- **Records supplied**
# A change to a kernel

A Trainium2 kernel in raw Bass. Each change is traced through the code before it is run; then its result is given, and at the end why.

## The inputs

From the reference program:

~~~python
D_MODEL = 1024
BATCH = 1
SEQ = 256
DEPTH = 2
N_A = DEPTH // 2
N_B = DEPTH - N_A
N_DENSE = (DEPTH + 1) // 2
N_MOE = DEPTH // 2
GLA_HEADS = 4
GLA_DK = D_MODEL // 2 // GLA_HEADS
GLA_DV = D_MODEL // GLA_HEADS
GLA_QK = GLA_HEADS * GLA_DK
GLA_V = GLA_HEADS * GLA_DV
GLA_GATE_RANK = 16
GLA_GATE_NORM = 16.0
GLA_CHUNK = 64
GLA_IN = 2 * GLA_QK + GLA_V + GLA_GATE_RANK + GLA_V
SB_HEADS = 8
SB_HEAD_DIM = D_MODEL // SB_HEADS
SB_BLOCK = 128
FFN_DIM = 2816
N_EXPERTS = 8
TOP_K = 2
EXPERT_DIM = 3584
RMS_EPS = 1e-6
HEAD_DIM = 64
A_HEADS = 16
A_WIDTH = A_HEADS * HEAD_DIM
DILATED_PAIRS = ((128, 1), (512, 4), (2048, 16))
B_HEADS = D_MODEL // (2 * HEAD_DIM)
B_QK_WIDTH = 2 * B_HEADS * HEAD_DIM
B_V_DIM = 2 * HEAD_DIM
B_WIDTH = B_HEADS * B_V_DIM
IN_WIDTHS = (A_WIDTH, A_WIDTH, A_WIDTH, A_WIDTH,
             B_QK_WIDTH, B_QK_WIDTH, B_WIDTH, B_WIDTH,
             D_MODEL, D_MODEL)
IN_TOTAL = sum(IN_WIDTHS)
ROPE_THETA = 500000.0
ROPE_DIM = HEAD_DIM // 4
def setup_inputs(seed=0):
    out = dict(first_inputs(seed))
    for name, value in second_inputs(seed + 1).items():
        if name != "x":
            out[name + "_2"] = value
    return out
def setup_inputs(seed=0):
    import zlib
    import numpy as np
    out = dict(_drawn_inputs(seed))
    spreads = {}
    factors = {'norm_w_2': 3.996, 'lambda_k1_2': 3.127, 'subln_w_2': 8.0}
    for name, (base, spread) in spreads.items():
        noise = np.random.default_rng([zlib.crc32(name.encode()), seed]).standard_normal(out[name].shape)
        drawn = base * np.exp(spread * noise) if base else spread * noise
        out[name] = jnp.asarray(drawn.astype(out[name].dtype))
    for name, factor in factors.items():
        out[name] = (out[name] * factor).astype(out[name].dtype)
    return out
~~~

- **Exercise brief**
Every line containing the string "value" is required; copy each such line from the data.

- **Task solution**
    for name, value in second_inputs(seed + 1).items():
            out[name + "_2"] = value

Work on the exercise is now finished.